(Work request):
Across the entries below, how many lines have the string "bhvk" in them? Reply with only the number.
━━━ Source data ━━━
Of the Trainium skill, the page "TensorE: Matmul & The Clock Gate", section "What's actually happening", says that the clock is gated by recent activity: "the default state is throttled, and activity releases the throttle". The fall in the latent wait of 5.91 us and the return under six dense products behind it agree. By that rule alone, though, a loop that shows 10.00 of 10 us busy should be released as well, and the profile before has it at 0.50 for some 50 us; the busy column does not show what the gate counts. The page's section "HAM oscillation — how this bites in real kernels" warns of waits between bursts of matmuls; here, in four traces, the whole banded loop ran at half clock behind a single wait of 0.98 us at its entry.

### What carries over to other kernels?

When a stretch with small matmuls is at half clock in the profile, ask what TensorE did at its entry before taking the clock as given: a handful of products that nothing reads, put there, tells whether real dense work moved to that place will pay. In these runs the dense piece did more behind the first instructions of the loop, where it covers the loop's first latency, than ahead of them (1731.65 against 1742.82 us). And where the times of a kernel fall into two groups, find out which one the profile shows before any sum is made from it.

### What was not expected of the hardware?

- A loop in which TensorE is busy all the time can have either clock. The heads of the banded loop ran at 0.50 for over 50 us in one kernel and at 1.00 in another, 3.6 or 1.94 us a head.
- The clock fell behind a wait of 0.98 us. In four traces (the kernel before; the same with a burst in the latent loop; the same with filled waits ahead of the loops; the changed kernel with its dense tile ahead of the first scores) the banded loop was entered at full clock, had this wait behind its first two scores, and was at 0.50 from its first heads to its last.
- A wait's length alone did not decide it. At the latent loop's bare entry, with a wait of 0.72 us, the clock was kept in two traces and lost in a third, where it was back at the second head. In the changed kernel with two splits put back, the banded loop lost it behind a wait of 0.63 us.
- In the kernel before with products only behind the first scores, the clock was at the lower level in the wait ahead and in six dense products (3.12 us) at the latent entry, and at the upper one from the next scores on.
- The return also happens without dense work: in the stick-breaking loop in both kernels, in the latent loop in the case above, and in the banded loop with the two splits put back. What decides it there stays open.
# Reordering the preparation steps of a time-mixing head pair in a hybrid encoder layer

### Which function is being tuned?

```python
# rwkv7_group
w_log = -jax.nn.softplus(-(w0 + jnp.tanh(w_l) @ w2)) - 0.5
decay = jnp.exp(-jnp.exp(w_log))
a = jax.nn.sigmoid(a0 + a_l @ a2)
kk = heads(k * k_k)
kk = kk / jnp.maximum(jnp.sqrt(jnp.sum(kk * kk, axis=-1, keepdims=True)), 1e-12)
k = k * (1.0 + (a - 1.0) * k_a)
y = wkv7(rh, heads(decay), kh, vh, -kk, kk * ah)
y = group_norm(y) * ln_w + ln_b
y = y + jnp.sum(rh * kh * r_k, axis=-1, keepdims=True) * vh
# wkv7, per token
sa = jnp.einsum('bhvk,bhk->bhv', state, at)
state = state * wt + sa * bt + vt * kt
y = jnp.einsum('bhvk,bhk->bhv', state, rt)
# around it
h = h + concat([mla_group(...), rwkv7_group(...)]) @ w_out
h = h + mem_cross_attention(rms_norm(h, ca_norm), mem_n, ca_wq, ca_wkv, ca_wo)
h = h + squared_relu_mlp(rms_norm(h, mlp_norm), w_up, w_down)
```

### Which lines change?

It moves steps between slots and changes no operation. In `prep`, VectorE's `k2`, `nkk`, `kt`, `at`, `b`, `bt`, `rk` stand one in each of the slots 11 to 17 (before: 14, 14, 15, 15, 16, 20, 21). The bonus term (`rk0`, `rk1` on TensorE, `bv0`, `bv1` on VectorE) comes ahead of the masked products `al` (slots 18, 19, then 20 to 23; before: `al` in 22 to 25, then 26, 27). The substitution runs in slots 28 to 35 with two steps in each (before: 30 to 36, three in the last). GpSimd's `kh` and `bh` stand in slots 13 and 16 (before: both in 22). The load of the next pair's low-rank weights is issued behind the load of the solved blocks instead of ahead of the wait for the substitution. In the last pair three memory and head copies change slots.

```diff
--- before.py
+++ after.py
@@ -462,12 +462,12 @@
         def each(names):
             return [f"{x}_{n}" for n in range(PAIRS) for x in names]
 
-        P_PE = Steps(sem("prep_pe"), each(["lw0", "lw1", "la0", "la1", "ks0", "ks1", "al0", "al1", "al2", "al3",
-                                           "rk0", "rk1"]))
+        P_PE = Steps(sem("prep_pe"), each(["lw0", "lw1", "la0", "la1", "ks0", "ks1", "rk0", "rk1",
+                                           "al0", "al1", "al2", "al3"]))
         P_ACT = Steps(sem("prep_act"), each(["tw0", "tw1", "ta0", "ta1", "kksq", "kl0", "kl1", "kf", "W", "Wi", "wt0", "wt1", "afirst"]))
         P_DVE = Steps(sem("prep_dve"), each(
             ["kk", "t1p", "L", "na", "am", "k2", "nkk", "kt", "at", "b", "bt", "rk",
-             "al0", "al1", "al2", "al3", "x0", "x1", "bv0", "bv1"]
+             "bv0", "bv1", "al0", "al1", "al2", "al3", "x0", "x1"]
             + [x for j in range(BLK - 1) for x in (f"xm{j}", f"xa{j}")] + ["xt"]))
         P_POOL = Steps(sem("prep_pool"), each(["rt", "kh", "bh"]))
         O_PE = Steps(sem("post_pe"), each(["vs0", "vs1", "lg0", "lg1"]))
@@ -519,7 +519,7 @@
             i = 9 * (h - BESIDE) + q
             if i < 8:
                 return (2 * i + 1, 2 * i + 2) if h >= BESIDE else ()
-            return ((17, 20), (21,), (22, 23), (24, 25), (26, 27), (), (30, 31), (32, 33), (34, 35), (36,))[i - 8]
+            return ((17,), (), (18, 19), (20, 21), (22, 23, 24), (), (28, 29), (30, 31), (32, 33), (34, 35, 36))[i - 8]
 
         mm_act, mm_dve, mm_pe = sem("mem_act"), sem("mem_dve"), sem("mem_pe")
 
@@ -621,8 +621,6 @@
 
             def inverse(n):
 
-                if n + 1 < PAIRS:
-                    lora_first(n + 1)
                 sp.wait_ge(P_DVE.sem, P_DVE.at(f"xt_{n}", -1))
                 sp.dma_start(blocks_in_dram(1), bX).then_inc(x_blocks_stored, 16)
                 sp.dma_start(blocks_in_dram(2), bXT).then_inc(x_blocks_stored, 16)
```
━━━
(Your response):
2